Requirement: Each line of the listing where the string "scrap" appears is to be identified and copied.

Entries shown:

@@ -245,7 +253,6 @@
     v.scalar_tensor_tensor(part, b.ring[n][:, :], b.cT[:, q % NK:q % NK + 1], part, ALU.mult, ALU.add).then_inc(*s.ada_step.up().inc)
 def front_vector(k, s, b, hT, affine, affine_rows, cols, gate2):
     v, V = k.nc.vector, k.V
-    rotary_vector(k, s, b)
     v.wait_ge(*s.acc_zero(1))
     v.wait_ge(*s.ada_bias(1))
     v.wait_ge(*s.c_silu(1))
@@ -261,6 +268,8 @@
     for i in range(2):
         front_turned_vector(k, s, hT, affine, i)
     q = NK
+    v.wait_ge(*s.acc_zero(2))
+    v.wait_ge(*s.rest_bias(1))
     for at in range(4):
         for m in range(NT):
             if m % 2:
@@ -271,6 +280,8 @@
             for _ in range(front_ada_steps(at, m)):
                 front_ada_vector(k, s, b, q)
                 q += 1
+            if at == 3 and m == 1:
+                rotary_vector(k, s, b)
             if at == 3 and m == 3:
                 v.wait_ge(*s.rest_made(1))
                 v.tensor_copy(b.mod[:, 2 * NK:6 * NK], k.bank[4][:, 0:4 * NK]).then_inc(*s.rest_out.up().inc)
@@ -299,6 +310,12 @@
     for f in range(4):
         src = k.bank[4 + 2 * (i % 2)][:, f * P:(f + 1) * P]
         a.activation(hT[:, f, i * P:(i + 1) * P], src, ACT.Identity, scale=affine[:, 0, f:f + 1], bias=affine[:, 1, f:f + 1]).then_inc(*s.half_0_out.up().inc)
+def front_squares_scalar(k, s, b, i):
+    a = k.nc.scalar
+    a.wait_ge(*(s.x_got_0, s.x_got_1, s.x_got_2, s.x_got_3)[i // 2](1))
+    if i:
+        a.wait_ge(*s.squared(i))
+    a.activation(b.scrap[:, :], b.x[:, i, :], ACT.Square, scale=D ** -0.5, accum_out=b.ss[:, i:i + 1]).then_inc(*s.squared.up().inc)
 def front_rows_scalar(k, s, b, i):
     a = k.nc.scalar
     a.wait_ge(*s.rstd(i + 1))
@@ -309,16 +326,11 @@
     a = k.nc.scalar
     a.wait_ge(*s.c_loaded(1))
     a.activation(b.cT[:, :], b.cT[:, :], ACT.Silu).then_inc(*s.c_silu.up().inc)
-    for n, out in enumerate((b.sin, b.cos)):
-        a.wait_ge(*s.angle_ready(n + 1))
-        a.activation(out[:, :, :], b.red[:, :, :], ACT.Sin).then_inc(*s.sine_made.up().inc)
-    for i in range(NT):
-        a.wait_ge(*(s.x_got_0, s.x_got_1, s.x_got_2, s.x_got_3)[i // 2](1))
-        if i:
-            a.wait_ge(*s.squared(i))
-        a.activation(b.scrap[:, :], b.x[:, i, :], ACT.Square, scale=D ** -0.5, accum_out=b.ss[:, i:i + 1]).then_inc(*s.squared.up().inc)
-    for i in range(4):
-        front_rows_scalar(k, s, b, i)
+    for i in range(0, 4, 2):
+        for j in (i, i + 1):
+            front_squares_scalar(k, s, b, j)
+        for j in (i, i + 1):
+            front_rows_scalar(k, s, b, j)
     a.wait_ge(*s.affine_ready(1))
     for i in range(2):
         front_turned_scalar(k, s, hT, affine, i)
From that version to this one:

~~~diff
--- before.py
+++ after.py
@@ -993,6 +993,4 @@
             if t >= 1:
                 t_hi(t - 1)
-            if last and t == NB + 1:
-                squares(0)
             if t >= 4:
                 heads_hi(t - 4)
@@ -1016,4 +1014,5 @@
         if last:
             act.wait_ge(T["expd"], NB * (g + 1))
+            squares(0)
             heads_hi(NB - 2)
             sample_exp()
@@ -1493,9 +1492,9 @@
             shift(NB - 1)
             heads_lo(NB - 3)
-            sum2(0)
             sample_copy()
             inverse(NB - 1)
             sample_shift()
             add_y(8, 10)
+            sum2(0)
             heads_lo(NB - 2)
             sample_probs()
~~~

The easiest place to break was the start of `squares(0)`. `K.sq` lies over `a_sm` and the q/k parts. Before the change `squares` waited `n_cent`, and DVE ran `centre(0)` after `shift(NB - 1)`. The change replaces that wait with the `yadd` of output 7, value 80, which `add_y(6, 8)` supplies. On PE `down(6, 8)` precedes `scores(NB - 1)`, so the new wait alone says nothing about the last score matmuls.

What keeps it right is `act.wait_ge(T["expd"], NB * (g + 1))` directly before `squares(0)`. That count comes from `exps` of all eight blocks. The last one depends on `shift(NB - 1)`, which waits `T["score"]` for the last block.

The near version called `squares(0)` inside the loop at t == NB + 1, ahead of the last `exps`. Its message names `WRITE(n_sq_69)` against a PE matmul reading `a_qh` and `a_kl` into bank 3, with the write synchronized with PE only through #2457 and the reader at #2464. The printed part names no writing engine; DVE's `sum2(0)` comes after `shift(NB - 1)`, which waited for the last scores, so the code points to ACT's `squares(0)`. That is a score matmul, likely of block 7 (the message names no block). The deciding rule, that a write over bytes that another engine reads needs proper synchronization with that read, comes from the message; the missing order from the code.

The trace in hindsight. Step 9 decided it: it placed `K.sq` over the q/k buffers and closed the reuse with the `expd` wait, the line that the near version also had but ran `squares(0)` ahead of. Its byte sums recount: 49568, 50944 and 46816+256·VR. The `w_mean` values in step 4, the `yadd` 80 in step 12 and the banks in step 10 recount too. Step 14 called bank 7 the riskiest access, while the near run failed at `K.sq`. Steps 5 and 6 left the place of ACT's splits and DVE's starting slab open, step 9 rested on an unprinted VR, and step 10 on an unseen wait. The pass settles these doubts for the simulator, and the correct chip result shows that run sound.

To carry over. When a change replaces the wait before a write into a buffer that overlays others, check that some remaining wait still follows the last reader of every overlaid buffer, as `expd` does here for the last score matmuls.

Response area:
+    a.activation(b.scrap[:, :], b.x[:, i, :], ACT.Square, scale=D ** -0.5, accum_out=b.ss[:, i:i + 1]).then_inc(*s.squared.up().inc)
-        a.activation(b.scrap[:, :], b.x[:, i, :], ACT.Square, scale=D ** -0.5, accum_out=b.ss[:, i:i + 1]).then_inc(*s.squared.up().inc)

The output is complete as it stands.